[[ Dataset, beginning ]]

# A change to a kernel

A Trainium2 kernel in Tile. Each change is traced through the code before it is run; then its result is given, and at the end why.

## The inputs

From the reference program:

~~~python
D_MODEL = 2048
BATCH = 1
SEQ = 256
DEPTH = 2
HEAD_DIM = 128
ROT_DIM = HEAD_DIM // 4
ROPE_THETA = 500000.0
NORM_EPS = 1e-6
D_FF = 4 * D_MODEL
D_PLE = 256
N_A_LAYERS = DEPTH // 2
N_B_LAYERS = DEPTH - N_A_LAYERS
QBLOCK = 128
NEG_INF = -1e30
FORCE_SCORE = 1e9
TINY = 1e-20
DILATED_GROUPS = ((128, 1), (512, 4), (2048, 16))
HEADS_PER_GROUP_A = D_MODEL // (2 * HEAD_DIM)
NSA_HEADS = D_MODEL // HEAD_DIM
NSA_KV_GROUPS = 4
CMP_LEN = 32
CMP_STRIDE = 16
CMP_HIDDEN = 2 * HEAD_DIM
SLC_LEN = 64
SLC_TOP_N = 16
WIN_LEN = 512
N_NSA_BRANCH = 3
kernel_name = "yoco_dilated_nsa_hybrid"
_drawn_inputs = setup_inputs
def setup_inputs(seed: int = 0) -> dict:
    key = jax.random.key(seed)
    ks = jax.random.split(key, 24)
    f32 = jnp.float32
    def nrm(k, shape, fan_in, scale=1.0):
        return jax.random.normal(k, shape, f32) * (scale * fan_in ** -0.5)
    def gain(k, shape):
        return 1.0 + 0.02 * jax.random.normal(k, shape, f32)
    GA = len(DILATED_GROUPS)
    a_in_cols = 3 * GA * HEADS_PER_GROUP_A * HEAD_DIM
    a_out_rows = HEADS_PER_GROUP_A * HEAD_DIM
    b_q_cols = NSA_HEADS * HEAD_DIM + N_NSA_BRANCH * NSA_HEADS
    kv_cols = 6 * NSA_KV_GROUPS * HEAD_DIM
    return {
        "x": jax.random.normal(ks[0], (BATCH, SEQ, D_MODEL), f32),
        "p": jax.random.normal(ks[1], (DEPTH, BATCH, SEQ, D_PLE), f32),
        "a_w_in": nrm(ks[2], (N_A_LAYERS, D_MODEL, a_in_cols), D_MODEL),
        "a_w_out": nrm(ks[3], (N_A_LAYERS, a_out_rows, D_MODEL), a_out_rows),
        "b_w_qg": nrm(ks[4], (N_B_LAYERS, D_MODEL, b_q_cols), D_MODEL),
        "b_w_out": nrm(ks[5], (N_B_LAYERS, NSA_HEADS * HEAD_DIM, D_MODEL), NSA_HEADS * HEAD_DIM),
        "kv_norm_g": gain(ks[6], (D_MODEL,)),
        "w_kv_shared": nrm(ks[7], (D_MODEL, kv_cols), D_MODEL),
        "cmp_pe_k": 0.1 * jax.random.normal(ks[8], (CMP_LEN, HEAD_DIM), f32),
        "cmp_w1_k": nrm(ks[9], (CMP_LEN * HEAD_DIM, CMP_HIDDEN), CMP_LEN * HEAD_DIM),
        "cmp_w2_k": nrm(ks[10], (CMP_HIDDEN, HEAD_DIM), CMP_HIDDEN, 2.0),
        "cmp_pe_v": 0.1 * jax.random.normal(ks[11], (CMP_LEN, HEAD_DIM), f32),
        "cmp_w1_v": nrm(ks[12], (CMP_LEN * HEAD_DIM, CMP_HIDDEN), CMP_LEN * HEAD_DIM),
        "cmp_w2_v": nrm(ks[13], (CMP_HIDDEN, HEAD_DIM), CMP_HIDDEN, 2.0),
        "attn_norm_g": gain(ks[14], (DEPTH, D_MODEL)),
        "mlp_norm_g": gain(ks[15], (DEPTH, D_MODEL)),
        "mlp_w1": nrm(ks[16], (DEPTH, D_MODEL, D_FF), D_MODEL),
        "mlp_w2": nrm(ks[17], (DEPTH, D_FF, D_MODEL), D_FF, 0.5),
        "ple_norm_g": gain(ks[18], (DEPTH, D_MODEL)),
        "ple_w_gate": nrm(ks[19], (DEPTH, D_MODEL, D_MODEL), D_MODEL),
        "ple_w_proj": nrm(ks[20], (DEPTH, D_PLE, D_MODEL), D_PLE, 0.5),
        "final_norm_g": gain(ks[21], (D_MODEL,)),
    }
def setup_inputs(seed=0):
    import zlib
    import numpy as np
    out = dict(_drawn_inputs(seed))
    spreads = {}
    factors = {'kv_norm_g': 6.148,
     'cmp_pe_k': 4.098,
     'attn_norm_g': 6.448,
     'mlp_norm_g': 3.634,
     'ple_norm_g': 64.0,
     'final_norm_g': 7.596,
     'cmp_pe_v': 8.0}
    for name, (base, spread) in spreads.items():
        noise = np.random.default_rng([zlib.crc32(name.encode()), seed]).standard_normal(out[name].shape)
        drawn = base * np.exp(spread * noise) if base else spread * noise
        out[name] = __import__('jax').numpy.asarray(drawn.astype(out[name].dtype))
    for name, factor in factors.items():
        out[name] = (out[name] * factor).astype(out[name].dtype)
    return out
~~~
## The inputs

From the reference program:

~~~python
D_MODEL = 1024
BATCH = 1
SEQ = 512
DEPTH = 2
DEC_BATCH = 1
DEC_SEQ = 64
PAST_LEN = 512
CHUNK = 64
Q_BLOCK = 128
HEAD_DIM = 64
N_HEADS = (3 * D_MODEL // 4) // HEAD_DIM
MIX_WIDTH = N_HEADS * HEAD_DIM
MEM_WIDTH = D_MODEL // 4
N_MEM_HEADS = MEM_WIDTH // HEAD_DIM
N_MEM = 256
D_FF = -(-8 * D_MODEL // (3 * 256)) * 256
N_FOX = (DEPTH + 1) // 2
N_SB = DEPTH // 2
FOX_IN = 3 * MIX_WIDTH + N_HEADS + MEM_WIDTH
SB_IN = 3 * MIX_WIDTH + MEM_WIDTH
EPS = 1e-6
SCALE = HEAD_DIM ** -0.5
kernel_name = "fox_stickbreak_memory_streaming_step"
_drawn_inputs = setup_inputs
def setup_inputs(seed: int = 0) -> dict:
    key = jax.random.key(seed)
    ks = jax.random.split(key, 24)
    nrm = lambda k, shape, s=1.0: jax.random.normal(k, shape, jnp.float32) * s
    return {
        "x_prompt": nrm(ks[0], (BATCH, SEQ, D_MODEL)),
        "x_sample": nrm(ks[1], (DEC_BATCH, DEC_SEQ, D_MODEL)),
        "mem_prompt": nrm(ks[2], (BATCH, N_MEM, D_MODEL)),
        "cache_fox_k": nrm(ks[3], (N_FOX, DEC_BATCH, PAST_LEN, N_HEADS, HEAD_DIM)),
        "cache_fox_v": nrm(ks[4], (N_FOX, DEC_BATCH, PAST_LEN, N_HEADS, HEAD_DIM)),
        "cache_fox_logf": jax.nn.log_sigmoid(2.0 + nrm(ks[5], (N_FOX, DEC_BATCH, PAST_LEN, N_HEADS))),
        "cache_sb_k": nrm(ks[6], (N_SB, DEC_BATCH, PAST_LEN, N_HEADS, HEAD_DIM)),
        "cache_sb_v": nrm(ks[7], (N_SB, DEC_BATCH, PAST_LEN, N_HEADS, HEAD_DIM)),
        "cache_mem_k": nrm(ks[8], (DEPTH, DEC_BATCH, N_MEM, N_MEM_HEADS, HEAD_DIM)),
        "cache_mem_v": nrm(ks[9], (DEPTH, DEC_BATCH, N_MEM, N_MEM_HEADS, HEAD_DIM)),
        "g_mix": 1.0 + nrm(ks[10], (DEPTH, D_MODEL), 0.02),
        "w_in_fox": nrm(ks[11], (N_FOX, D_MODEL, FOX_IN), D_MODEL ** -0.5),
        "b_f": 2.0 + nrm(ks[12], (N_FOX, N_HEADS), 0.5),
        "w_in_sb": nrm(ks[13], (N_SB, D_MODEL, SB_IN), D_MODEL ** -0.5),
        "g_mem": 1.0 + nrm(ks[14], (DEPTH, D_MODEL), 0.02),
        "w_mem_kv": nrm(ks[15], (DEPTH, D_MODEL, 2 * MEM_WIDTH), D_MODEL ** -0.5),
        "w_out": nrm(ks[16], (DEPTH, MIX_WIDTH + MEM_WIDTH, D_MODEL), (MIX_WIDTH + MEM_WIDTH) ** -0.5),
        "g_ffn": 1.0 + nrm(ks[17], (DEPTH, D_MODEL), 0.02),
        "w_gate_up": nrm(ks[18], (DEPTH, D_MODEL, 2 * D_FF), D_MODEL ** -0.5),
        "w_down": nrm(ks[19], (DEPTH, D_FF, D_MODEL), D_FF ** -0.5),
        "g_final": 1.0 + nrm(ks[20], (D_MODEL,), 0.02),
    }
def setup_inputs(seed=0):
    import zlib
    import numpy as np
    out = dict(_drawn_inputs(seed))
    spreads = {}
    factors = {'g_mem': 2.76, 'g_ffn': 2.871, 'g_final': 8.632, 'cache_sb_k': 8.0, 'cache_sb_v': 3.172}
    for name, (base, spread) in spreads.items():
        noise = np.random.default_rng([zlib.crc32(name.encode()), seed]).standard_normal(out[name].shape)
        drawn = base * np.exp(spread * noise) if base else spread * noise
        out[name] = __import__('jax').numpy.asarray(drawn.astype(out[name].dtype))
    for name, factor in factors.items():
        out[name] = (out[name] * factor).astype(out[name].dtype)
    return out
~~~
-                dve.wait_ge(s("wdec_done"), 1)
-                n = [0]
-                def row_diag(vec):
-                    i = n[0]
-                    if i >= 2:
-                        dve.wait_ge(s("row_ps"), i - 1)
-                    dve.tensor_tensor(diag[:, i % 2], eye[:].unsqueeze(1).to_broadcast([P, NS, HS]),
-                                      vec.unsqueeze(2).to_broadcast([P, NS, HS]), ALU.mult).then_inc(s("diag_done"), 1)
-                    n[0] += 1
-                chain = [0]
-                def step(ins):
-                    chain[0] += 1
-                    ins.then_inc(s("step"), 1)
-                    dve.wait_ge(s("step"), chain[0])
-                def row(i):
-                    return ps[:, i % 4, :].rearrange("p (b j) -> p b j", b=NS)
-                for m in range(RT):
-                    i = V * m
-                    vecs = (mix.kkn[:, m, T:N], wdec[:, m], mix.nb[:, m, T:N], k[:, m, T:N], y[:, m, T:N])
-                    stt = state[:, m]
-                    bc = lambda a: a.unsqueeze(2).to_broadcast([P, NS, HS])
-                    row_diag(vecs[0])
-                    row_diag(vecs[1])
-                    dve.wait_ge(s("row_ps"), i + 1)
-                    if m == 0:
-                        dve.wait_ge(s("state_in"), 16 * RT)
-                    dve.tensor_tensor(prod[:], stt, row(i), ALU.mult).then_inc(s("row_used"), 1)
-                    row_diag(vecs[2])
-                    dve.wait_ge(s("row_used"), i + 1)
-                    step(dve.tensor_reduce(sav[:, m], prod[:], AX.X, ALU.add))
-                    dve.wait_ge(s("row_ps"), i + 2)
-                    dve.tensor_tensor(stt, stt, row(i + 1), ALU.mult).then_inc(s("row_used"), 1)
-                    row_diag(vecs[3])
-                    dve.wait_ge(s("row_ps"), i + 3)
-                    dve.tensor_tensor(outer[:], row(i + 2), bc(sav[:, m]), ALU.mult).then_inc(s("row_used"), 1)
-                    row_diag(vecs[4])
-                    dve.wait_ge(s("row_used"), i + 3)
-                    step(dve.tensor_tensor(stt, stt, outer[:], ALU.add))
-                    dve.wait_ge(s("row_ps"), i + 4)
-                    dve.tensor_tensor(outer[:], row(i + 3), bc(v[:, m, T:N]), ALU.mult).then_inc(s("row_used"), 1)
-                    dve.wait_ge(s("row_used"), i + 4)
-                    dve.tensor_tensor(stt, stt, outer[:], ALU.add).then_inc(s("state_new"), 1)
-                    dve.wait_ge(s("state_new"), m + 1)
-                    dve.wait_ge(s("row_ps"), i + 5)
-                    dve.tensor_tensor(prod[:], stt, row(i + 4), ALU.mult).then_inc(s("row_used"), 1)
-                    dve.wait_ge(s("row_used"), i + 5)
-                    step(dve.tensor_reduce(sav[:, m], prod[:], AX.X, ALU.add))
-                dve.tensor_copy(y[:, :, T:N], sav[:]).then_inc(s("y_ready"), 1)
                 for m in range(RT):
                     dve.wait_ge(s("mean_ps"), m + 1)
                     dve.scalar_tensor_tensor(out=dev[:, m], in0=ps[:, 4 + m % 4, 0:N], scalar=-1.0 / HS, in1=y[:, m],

[[ Dataset, end ]]

> _Work item_
Copy the records above exactly, from the first line through the line containing "NSA_KV_GROUPS = 4", and include nothing else.

> _Solution to the exercise_
# A change to a kernel

A Trainium2 kernel in Tile. Each change is traced through the code before it is run; then its result is given, and at the end why.

## The inputs

From the reference program:

~~~python
D_MODEL = 2048
BATCH = 1
SEQ = 256
DEPTH = 2
HEAD_DIM = 128
ROT_DIM = HEAD_DIM // 4
ROPE_THETA = 500000.0
NORM_EPS = 1e-6
D_FF = 4 * D_MODEL
D_PLE = 256
N_A_LAYERS = DEPTH // 2
N_B_LAYERS = DEPTH - N_A_LAYERS
QBLOCK = 128
NEG_INF = -1e30
FORCE_SCORE = 1e9
TINY = 1e-20
DILATED_GROUPS = ((128, 1), (512, 4), (2048, 16))
HEADS_PER_GROUP_A = D_MODEL // (2 * HEAD_DIM)
NSA_HEADS = D_MODEL // HEAD_DIM
NSA_KV_GROUPS = 4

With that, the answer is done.